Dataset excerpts
[Start of Attachment]

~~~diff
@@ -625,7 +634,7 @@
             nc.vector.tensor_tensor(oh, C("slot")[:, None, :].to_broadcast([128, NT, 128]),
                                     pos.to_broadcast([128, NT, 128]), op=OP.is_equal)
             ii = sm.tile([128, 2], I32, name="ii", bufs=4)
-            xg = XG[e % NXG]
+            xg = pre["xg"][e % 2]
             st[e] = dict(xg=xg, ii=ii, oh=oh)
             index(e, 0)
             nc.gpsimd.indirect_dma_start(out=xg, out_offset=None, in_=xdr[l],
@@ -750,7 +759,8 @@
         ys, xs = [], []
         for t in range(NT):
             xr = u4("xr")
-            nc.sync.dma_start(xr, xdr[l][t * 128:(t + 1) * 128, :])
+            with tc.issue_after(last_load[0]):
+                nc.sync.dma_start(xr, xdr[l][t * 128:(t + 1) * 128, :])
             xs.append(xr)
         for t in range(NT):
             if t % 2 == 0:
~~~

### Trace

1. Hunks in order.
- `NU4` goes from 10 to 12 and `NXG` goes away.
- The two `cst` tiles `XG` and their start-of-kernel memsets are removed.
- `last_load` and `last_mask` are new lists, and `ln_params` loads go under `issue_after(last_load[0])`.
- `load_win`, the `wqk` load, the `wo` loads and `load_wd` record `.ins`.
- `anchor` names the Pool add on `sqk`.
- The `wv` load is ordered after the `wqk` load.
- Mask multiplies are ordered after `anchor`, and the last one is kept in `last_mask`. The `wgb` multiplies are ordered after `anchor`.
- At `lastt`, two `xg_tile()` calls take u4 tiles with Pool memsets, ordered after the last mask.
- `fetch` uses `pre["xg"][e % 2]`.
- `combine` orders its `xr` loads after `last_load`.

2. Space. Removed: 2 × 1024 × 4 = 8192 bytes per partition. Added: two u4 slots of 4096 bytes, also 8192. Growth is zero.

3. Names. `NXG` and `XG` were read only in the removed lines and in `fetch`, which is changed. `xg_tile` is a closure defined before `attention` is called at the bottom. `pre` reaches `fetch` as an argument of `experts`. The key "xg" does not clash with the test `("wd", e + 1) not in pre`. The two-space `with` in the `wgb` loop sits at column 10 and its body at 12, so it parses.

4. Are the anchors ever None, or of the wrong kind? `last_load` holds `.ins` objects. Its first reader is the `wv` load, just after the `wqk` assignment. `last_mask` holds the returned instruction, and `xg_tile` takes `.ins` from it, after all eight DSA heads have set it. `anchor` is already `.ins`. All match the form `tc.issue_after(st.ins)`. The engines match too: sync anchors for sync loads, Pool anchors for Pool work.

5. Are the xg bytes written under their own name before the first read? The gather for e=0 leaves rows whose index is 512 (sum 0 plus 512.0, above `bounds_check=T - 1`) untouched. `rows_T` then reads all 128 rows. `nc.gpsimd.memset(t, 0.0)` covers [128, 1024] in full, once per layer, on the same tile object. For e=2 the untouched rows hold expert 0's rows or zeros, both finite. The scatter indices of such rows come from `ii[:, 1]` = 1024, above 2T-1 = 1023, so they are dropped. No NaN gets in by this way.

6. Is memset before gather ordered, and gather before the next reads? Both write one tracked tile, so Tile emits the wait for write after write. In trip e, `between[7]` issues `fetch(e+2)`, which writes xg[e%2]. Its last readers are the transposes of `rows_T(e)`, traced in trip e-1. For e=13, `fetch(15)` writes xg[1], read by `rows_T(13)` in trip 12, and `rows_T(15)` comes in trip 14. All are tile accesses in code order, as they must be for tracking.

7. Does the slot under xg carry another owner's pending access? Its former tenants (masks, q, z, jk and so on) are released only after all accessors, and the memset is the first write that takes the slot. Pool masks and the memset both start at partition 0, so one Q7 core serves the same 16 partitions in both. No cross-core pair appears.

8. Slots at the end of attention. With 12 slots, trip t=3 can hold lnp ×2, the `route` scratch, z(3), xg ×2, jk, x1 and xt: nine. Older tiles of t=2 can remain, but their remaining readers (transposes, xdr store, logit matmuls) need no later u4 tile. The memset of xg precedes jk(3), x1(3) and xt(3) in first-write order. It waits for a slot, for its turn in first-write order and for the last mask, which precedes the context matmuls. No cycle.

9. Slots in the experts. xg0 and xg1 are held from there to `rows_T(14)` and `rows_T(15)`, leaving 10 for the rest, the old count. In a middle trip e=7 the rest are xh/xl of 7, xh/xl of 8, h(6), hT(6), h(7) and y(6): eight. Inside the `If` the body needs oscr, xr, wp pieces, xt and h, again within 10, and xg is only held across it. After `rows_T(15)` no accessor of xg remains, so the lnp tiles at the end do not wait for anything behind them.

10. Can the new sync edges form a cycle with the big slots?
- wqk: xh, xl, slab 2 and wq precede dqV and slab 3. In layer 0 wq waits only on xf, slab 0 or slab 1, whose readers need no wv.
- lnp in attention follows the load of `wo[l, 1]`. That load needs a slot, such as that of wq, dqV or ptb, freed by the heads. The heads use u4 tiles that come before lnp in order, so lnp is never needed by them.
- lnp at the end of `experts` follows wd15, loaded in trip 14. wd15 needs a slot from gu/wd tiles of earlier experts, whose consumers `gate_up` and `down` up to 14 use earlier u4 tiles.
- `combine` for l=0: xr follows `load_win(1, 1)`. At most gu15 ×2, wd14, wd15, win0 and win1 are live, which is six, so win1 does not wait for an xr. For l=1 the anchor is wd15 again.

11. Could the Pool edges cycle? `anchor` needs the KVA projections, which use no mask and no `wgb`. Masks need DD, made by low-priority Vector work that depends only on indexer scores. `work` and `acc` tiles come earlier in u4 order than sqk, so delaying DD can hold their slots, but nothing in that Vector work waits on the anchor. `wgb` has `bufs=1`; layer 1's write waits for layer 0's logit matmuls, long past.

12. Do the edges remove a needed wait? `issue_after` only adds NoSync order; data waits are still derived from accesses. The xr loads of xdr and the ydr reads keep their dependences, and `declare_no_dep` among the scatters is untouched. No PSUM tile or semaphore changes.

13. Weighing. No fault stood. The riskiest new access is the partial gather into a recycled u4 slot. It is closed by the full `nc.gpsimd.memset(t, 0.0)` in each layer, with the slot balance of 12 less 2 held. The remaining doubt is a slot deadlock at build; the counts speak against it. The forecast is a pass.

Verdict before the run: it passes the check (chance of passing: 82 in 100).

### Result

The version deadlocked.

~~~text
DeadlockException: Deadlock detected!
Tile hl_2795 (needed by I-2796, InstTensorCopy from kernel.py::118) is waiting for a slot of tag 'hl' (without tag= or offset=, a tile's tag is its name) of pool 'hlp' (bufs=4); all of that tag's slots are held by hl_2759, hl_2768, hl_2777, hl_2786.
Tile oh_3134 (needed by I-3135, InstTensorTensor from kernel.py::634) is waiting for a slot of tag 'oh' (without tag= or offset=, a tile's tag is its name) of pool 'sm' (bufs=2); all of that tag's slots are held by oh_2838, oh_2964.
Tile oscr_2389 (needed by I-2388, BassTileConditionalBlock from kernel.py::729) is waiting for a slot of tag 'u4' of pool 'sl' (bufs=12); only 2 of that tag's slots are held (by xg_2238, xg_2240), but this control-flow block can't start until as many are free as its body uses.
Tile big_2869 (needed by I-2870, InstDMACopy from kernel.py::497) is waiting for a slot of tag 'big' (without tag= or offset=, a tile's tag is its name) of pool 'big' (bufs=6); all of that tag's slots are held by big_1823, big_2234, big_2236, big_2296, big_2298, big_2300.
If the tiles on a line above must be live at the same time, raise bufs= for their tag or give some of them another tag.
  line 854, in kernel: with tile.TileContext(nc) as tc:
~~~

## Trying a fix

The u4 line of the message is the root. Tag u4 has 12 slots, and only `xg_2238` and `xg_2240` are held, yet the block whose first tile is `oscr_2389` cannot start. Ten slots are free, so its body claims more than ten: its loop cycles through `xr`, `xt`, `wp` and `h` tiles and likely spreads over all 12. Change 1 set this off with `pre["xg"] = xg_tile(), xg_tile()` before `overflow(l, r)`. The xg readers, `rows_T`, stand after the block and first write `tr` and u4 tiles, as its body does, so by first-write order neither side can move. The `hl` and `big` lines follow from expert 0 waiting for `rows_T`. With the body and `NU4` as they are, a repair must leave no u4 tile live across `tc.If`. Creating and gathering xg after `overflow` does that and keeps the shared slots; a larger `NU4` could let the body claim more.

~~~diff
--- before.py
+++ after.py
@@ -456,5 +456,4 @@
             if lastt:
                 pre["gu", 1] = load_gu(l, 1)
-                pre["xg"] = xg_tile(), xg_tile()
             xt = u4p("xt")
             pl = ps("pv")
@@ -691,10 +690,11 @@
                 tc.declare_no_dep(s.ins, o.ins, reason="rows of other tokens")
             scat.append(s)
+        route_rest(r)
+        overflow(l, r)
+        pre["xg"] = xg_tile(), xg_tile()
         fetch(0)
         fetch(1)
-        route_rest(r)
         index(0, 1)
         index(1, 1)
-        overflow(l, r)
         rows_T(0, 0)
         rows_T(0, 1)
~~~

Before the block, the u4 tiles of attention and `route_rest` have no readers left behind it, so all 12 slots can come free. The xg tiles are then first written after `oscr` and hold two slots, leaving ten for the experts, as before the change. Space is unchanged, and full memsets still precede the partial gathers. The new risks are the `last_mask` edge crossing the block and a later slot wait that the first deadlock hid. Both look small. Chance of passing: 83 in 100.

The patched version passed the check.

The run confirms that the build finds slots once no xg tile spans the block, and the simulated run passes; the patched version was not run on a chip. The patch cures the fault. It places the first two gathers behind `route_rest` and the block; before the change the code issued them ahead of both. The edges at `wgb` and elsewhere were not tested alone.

[End of Attachment]

WORK ORDER
Go through the entries and return each line where the word "remaining" appears.

WORKED SOLUTION
8. Slots at the end of attention. With 12 slots, trip t=3 can hold lnp ×2, the `route` scratch, z(3), xg ×2, jk, x1 and xt: nine. Older tiles of t=2 can remain, but their remaining readers (transposes, xdr store, logit matmuls) need no later u4 tile. The memset of xg precedes jk(3), x1(3) and xt(3) in first-write order. It waits for a slot, for its turn in first-write order and for the last mask, which precedes the context matmuls. No cycle.
13. Weighing. No fault stood. The riskiest new access is the partial gather into a recycled u4 slot. It is closed by the full `nc.gpsimd.memset(t, 0.0)` in each layer, with the slot balance of 12 less 2 held. The remaining doubt is a slot deadlock at build; the counts speak against it. The forecast is a pass.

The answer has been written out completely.